• **YOUR ASSIGNMENT**:
In the records that follow, count the lines where the string "sync" appears, and give the count with nothing added.

=== MATERIAL PROVIDED ===

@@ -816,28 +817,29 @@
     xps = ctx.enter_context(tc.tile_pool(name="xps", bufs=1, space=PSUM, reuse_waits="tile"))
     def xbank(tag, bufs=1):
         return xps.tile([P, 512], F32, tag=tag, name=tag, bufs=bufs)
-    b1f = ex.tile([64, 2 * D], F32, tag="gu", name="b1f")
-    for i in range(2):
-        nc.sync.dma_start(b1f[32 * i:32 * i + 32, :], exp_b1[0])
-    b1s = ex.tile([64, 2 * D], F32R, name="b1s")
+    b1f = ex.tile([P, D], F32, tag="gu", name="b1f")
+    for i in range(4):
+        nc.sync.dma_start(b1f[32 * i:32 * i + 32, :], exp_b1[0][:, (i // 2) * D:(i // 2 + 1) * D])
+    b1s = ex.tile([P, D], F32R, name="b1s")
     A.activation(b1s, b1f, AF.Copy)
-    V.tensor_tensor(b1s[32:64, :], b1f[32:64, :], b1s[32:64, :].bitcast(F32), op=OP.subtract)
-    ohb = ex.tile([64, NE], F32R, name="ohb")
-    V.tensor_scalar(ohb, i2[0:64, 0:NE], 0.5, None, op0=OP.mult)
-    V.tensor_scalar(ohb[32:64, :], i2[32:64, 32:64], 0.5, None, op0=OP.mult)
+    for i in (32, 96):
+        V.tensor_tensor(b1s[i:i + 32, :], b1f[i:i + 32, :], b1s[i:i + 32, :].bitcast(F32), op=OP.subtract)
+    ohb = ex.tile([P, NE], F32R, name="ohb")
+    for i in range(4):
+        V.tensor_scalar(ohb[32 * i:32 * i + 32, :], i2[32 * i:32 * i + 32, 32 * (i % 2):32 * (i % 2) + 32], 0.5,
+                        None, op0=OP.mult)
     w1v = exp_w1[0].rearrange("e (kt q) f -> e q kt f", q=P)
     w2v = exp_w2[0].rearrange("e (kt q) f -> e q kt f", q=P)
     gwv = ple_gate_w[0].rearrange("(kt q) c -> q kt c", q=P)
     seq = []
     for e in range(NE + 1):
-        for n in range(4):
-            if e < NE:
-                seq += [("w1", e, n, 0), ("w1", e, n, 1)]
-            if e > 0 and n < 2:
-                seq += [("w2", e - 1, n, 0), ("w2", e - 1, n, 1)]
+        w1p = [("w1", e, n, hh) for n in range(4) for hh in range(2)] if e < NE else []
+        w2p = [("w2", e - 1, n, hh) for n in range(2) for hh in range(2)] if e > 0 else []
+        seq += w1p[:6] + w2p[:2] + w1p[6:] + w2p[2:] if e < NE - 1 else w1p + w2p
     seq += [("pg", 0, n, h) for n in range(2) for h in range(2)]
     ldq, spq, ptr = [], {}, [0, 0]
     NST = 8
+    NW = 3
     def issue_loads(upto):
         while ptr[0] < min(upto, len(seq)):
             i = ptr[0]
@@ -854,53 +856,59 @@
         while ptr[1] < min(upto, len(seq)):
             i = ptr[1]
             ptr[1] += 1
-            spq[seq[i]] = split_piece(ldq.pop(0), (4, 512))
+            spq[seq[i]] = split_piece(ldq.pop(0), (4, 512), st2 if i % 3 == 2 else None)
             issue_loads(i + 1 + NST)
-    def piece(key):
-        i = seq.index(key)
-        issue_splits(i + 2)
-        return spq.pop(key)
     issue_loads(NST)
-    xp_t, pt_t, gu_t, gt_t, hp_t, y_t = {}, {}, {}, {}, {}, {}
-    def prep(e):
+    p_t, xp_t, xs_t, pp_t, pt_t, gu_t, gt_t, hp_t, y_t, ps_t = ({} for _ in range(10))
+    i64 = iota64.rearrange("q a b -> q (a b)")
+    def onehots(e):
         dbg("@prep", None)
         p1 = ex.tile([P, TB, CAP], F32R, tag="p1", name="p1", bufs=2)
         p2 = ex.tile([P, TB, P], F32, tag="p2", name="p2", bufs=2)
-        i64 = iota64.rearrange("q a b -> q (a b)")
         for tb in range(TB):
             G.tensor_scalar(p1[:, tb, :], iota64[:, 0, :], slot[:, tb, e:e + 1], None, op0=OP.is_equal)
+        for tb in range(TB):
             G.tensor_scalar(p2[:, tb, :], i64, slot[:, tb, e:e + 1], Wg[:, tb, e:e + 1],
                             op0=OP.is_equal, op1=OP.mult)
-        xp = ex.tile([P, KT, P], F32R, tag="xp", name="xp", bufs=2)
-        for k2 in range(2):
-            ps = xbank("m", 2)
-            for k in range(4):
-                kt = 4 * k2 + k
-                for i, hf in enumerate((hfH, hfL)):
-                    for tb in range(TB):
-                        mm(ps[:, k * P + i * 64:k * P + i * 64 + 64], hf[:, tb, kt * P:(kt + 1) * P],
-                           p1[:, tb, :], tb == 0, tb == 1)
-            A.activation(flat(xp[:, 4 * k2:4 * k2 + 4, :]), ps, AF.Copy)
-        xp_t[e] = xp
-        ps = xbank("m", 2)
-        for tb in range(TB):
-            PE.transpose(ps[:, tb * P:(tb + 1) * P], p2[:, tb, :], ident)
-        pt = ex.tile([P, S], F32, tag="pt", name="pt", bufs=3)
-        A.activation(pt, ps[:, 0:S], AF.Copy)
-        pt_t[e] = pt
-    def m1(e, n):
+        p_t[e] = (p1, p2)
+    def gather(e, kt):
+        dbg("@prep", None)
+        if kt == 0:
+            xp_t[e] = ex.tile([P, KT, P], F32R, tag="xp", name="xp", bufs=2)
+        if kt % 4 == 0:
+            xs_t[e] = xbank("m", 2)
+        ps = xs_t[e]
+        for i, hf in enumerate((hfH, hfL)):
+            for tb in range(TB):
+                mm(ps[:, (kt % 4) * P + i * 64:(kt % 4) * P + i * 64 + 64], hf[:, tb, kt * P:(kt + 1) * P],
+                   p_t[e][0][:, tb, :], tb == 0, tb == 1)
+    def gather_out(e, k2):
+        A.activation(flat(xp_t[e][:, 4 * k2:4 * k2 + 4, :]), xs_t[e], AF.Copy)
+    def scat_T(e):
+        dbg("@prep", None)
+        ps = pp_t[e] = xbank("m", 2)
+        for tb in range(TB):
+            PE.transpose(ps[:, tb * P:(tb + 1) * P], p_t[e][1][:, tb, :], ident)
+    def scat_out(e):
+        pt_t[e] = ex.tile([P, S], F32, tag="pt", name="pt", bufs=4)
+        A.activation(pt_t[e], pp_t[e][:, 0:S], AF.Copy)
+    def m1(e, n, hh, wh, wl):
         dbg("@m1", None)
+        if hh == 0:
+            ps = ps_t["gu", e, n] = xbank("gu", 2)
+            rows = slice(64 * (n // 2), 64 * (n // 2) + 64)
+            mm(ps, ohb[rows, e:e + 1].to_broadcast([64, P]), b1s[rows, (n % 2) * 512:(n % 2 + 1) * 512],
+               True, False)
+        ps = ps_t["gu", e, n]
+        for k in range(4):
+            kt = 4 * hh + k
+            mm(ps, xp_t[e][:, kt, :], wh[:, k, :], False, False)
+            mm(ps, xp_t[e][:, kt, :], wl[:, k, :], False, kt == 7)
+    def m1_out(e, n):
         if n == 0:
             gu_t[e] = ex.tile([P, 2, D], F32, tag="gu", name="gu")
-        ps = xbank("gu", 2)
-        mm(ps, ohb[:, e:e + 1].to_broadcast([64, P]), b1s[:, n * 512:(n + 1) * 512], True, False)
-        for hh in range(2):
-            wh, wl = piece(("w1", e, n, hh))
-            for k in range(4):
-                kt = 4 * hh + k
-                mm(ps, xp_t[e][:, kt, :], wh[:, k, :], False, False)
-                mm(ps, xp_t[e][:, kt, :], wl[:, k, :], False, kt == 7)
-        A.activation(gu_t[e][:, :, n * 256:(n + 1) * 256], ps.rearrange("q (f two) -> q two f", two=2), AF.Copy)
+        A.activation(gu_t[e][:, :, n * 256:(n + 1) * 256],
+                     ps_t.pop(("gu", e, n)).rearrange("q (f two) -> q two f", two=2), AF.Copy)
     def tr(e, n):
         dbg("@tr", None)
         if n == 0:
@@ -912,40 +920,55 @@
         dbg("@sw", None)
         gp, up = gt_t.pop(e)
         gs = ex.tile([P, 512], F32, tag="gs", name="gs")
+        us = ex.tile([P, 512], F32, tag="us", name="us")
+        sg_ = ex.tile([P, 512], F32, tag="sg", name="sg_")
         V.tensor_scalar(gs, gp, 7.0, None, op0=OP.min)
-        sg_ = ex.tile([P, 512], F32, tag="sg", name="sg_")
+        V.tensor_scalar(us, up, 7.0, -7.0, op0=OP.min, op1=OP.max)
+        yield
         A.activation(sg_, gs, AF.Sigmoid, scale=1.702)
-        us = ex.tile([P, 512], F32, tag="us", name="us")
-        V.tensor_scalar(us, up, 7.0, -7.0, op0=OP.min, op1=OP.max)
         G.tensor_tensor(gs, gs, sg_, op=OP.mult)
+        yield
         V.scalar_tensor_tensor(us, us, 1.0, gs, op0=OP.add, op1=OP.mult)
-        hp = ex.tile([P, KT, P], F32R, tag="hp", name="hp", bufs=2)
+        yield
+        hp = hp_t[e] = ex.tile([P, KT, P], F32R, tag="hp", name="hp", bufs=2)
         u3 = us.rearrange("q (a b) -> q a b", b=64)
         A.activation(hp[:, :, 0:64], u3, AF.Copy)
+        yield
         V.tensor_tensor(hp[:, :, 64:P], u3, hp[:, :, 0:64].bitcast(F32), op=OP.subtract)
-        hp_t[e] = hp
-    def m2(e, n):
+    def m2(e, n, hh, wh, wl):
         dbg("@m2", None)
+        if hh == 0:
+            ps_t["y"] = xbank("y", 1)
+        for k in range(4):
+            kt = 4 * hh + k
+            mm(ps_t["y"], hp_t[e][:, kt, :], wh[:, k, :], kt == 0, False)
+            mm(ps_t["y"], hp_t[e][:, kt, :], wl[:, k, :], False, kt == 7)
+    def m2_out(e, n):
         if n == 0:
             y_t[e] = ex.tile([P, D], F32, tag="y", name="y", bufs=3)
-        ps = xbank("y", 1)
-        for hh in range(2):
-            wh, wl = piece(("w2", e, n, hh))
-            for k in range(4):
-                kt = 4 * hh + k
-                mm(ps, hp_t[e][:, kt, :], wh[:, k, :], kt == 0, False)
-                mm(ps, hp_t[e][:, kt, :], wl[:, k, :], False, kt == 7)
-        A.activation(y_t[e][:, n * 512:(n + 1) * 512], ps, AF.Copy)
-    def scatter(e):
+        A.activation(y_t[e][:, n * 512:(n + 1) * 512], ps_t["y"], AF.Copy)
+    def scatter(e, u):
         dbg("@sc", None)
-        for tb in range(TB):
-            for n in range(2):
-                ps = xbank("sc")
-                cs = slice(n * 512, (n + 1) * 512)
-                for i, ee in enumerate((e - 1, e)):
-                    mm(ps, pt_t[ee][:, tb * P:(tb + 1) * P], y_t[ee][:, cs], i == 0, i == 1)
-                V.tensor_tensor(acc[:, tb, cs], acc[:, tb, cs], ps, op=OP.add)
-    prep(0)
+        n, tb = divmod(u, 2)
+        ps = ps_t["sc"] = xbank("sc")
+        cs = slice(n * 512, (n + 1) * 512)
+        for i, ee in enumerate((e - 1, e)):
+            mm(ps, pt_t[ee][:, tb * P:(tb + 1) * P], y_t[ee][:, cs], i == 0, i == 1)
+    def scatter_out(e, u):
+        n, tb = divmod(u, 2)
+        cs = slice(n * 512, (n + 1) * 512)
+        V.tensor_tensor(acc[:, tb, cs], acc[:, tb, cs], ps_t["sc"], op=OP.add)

===

• **TASK ANSWER**:
2